> **ASSIGNED TASK**
Please reproduce, exactly and with nothing added, the line containing "(DEPTH, D_MODEL, D_MODEL), D_MODEL" and every line after it to the end of the records.

> **SUPPLIED ENTRIES**

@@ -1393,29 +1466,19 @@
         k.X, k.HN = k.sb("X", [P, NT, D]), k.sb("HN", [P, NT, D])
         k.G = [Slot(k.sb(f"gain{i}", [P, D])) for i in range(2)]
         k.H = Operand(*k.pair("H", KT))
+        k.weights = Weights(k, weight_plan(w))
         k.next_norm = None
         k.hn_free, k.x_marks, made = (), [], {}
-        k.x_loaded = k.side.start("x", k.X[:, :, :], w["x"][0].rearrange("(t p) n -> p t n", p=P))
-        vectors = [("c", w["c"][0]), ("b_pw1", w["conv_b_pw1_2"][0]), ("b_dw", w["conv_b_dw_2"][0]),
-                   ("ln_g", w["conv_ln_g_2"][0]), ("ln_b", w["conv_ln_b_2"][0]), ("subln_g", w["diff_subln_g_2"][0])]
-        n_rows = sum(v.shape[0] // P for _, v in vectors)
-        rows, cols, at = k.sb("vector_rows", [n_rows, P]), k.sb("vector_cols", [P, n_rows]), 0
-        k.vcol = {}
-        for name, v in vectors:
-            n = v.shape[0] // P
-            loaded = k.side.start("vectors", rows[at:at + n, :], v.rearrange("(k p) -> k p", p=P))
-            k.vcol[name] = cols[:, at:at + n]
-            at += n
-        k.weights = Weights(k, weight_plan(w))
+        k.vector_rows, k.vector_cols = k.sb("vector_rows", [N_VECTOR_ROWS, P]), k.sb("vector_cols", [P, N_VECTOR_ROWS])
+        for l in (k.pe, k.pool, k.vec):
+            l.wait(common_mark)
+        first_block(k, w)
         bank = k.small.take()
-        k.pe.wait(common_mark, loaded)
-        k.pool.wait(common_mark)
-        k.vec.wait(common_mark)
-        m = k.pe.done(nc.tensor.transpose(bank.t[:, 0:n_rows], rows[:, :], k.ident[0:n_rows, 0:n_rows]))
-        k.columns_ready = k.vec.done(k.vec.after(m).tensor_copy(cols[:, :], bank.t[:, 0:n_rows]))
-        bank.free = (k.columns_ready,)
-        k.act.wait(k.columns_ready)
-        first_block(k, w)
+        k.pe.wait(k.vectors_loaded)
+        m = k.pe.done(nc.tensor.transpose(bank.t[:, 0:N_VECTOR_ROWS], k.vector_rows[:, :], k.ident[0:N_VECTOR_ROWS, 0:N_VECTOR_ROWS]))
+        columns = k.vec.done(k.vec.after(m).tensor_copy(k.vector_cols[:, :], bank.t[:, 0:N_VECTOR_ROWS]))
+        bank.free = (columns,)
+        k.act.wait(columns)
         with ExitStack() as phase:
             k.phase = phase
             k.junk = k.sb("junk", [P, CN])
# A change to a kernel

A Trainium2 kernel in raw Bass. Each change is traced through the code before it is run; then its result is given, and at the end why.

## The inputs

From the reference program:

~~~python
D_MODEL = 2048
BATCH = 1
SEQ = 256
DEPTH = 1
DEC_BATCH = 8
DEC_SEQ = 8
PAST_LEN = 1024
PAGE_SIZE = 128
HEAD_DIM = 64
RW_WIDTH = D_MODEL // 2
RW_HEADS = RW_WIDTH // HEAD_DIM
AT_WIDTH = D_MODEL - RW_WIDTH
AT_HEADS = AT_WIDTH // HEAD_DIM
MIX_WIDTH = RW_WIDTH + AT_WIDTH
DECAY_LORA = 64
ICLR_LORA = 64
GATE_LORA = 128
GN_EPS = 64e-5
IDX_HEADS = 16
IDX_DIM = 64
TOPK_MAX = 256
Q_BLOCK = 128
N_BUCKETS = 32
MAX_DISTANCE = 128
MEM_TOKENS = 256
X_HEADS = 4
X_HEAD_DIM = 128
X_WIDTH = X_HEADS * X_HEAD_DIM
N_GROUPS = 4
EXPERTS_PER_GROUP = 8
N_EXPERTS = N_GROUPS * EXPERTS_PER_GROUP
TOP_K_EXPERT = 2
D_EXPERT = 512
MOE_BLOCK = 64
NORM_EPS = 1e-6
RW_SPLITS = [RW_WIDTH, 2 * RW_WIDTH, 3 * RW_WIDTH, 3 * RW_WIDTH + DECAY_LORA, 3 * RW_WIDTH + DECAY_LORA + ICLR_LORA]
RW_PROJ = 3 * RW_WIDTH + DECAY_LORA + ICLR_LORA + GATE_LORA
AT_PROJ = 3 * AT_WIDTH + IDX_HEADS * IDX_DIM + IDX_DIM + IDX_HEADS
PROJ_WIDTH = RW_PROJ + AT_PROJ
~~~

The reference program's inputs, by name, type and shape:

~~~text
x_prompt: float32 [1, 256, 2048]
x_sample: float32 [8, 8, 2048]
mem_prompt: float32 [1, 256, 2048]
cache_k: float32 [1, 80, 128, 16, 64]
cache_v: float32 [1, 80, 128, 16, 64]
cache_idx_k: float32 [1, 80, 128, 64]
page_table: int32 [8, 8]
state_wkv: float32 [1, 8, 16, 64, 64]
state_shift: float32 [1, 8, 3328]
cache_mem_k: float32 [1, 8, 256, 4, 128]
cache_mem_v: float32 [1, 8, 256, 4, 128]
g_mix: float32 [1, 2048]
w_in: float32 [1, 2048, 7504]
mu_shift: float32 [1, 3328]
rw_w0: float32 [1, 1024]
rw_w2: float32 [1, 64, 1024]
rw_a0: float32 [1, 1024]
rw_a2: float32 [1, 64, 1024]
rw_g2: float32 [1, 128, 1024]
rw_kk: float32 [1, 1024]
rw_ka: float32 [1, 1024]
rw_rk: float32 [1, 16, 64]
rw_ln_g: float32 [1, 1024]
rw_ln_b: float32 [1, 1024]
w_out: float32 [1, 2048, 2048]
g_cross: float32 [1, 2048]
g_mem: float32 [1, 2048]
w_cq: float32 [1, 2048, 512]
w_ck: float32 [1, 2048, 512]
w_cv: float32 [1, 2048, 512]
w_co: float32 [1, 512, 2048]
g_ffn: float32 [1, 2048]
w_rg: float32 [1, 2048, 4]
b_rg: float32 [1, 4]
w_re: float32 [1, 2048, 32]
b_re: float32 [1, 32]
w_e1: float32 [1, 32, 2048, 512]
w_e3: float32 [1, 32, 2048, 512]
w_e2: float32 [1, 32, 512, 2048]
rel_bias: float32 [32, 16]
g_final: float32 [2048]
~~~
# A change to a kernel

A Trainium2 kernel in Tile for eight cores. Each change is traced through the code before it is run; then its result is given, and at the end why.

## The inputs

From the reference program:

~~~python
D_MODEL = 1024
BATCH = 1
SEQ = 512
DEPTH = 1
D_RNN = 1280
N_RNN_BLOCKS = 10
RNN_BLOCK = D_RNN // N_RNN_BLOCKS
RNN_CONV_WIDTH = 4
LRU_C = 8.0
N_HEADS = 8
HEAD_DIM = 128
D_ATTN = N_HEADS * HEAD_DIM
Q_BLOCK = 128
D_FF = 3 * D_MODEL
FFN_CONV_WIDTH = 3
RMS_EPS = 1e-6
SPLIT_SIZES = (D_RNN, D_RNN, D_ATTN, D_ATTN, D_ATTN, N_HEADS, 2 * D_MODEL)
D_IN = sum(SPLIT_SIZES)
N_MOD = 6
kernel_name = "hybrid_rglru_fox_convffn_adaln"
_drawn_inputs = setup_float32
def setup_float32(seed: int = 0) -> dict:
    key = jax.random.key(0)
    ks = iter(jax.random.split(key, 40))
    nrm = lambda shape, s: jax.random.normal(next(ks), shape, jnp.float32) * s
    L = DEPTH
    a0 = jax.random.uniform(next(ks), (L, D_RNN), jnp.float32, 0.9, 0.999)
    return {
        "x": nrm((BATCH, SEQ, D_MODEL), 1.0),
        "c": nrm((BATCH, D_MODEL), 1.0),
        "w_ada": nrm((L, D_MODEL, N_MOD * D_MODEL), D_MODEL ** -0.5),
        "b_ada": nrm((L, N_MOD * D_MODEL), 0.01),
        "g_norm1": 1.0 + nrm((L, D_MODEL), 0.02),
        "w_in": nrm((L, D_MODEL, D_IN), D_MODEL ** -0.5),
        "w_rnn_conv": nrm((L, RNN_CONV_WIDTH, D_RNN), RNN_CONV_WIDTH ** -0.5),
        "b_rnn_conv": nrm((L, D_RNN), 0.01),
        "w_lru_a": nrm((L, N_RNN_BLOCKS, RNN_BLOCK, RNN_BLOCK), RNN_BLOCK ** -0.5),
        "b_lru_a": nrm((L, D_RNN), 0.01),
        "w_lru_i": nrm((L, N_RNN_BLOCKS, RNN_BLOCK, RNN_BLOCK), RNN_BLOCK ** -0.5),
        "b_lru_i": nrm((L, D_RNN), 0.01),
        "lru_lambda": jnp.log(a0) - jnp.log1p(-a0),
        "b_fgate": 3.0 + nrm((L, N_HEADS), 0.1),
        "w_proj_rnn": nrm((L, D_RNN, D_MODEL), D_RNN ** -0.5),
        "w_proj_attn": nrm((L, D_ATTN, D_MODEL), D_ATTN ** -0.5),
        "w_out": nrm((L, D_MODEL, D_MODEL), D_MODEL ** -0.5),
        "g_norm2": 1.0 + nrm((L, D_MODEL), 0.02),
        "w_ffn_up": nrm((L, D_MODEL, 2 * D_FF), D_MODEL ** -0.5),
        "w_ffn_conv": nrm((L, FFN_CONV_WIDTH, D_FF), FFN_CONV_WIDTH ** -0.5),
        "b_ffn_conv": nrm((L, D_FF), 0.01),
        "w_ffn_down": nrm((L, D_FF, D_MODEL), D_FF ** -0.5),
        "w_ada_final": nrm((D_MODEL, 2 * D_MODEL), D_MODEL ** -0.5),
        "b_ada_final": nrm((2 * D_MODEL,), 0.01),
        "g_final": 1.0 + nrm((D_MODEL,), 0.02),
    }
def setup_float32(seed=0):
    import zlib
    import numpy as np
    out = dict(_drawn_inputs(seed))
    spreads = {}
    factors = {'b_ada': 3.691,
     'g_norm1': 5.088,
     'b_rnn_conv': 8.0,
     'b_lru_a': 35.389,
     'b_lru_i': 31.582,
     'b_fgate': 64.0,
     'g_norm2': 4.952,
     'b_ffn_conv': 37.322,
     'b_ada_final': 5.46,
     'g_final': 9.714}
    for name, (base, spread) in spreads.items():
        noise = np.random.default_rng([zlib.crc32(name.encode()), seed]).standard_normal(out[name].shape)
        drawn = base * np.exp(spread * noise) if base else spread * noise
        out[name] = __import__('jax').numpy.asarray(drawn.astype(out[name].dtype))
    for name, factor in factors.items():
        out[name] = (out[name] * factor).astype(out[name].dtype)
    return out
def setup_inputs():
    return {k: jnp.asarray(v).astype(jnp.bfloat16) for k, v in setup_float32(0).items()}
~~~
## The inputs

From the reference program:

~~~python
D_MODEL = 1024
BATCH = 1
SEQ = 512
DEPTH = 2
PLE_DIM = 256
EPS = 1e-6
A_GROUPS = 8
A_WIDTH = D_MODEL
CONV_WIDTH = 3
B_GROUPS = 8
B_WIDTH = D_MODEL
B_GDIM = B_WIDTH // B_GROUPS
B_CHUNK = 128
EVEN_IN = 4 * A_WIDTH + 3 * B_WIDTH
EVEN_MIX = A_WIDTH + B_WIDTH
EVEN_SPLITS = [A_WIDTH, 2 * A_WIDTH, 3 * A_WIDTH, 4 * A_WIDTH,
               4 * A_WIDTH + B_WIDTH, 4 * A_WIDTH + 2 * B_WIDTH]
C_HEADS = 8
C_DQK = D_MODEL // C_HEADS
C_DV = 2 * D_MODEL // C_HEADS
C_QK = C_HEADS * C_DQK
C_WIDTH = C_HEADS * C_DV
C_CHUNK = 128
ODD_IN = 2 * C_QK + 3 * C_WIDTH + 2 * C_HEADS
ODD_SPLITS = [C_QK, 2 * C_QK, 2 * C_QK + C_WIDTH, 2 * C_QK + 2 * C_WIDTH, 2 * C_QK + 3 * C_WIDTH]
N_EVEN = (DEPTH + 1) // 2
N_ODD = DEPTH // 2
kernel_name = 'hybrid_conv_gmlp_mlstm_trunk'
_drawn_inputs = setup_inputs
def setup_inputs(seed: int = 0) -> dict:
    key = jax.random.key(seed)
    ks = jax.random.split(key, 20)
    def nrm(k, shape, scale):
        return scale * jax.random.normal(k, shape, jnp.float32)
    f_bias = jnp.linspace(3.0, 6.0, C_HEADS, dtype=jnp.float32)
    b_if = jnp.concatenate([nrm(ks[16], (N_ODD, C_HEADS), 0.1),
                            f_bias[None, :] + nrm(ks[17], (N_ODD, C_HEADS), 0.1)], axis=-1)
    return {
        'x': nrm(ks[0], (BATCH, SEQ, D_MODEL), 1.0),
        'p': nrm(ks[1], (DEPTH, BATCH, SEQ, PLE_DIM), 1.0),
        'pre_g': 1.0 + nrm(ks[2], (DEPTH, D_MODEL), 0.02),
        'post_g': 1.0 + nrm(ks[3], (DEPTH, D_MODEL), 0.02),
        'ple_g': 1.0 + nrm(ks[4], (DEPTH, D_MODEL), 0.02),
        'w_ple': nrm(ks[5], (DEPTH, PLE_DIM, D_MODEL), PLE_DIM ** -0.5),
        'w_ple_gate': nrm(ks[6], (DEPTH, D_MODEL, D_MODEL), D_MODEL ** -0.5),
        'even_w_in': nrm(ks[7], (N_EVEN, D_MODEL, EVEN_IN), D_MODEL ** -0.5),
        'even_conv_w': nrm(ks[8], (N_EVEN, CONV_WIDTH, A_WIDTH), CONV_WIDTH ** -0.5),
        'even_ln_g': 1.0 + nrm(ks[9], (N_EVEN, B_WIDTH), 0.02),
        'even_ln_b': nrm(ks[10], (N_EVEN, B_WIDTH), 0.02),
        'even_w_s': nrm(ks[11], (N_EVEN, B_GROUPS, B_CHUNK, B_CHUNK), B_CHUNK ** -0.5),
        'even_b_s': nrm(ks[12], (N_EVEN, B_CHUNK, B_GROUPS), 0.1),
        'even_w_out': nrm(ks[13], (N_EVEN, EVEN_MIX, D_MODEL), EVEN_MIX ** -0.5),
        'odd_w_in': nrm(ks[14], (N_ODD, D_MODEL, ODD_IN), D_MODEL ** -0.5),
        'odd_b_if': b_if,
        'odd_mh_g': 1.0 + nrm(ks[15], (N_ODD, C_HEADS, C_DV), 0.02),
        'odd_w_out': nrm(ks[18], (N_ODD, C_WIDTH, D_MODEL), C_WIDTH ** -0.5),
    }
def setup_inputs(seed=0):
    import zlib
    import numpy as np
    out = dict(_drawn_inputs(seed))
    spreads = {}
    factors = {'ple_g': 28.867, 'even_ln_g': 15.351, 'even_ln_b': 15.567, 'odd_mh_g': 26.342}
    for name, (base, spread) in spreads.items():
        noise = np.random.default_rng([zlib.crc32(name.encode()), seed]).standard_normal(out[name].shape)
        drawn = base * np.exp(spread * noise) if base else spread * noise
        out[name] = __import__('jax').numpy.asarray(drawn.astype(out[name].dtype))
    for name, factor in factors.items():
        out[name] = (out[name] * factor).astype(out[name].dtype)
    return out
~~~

> **TASK RESULT**
        'w_ple_gate': nrm(ks[6], (DEPTH, D_MODEL, D_MODEL), D_MODEL ** -0.5),
        'even_w_in': nrm(ks[7], (N_EVEN, D_MODEL, EVEN_IN), D_MODEL ** -0.5),
        'even_conv_w': nrm(ks[8], (N_EVEN, CONV_WIDTH, A_WIDTH), CONV_WIDTH ** -0.5),
        'even_ln_g': 1.0 + nrm(ks[9], (N_EVEN, B_WIDTH), 0.02),
        'even_ln_b': nrm(ks[10], (N_EVEN, B_WIDTH), 0.02),
        'even_w_s': nrm(ks[11], (N_EVEN, B_GROUPS, B_CHUNK, B_CHUNK), B_CHUNK ** -0.5),
        'even_b_s': nrm(ks[12], (N_EVEN, B_CHUNK, B_GROUPS), 0.1),
        'even_w_out': nrm(ks[13], (N_EVEN, EVEN_MIX, D_MODEL), EVEN_MIX ** -0.5),
        'odd_w_in': nrm(ks[14], (N_ODD, D_MODEL, ODD_IN), D_MODEL ** -0.5),
        'odd_b_if': b_if,
        'odd_mh_g': 1.0 + nrm(ks[15], (N_ODD, C_HEADS, C_DV), 0.02),
        'odd_w_out': nrm(ks[18], (N_ODD, C_WIDTH, D_MODEL), C_WIDTH ** -0.5),
    }
def setup_inputs(seed=0):
    import zlib
    import numpy as np
    out = dict(_drawn_inputs(seed))
    spreads = {}
    factors = {'ple_g': 28.867, 'even_ln_g': 15.351, 'even_ln_b': 15.567, 'odd_mh_g': 26.342}
    for name, (base, spread) in spreads.items():
        noise = np.random.default_rng([zlib.crc32(name.encode()), seed]).standard_normal(out[name].shape)
        drawn = base * np.exp(spread * noise) if base else spread * noise
        out[name] = __import__('jax').numpy.asarray(drawn.astype(out[name].dtype))
    for name, factor in factors.items():
        out[name] = (out[name] * factor).astype(out[name].dtype)
    return out
~~~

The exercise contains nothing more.